◆ **Information shown**
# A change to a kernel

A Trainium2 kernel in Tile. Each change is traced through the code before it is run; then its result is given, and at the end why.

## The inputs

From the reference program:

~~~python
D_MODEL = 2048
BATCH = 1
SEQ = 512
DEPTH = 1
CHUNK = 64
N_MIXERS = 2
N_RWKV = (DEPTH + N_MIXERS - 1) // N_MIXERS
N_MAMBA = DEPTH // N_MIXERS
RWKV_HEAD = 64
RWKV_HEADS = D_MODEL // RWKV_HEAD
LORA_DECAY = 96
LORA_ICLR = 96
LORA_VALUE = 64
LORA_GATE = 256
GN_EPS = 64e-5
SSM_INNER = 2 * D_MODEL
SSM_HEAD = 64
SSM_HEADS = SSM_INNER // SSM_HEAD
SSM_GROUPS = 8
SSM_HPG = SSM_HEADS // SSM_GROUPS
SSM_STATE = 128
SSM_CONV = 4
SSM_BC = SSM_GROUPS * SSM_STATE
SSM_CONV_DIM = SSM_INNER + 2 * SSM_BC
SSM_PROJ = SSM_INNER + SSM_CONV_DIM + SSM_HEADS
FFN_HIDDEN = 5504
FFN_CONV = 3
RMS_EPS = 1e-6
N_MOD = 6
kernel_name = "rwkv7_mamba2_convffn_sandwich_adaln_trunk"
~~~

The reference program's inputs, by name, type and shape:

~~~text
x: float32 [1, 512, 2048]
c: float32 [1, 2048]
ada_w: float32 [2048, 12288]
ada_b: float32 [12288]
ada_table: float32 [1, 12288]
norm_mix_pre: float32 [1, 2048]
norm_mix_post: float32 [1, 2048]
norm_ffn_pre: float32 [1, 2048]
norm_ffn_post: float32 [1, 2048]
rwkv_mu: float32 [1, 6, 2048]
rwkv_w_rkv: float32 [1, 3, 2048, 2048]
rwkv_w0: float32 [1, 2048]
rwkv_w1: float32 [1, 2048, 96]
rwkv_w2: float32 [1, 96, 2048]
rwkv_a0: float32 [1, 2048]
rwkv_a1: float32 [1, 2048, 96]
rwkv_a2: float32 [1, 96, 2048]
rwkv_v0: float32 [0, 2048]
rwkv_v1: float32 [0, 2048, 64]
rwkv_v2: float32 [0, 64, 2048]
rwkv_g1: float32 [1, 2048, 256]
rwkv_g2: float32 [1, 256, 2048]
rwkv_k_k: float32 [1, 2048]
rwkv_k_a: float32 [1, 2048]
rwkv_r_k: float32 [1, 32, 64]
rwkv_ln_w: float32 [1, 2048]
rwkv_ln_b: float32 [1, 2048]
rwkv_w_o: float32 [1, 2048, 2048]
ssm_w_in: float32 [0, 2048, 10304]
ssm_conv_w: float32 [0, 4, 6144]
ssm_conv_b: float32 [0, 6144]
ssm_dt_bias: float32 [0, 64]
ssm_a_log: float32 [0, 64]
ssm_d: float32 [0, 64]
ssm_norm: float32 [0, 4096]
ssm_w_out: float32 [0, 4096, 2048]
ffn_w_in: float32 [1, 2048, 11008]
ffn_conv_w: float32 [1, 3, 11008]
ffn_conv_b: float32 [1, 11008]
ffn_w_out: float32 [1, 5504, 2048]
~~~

◆ **Problem**
All of the records above are to be returned exactly as they stand.

◆ **Completed task**
# A change to a kernel

A Trainium2 kernel in Tile. Each change is traced through the code before it is run; then its result is given, and at the end why.

## The inputs

From the reference program:

~~~python
D_MODEL = 2048
BATCH = 1
SEQ = 512
DEPTH = 1
CHUNK = 64
N_MIXERS = 2
N_RWKV = (DEPTH + N_MIXERS - 1) // N_MIXERS
N_MAMBA = DEPTH // N_MIXERS
RWKV_HEAD = 64
RWKV_HEADS = D_MODEL // RWKV_HEAD
LORA_DECAY = 96
LORA_ICLR = 96
LORA_VALUE = 64
LORA_GATE = 256
GN_EPS = 64e-5
SSM_INNER = 2 * D_MODEL
SSM_HEAD = 64
SSM_HEADS = SSM_INNER // SSM_HEAD
SSM_GROUPS = 8
SSM_HPG = SSM_HEADS // SSM_GROUPS
SSM_STATE = 128
SSM_CONV = 4
SSM_BC = SSM_GROUPS * SSM_STATE
SSM_CONV_DIM = SSM_INNER + 2 * SSM_BC
SSM_PROJ = SSM_INNER + SSM_CONV_DIM + SSM_HEADS
FFN_HIDDEN = 5504
FFN_CONV = 3
RMS_EPS = 1e-6
N_MOD = 6
kernel_name = "rwkv7_mamba2_convffn_sandwich_adaln_trunk"
~~~

The reference program's inputs, by name, type and shape:

~~~text
x: float32 [1, 512, 2048]
c: float32 [1, 2048]
ada_w: float32 [2048, 12288]
ada_b: float32 [12288]
ada_table: float32 [1, 12288]
norm_mix_pre: float32 [1, 2048]
norm_mix_post: float32 [1, 2048]
norm_ffn_pre: float32 [1, 2048]
norm_ffn_post: float32 [1, 2048]
rwkv_mu: float32 [1, 6, 2048]
rwkv_w_rkv: float32 [1, 3, 2048, 2048]
rwkv_w0: float32 [1, 2048]
rwkv_w1: float32 [1, 2048, 96]
rwkv_w2: float32 [1, 96, 2048]
rwkv_a0: float32 [1, 2048]
rwkv_a1: float32 [1, 2048, 96]
rwkv_a2: float32 [1, 96, 2048]
rwkv_v0: float32 [0, 2048]
rwkv_v1: float32 [0, 2048, 64]
rwkv_v2: float32 [0, 64, 2048]
rwkv_g1: float32 [1, 2048, 256]
rwkv_g2: float32 [1, 256, 2048]
rwkv_k_k: float32 [1, 2048]
rwkv_k_a: float32 [1, 2048]
rwkv_r_k: float32 [1, 32, 64]
rwkv_ln_w: float32 [1, 2048]
rwkv_ln_b: float32 [1, 2048]
rwkv_w_o: float32 [1, 2048, 2048]
ssm_w_in: float32 [0, 2048, 10304]
ssm_conv_w: float32 [0, 4, 6144]
ssm_conv_b: float32 [0, 6144]
ssm_dt_bias: float32 [0, 64]
ssm_a_log: float32 [0, 64]
ssm_d: float32 [0, 64]
ssm_norm: float32 [0, 4096]
ssm_w_out: float32 [0, 4096, 2048]
ffn_w_in: float32 [1, 2048, 11008]
ffn_conv_w: float32 [1, 3, 11008]
ffn_conv_b: float32 [1, 11008]
ffn_w_out: float32 [1, 5504, 2048]
~~~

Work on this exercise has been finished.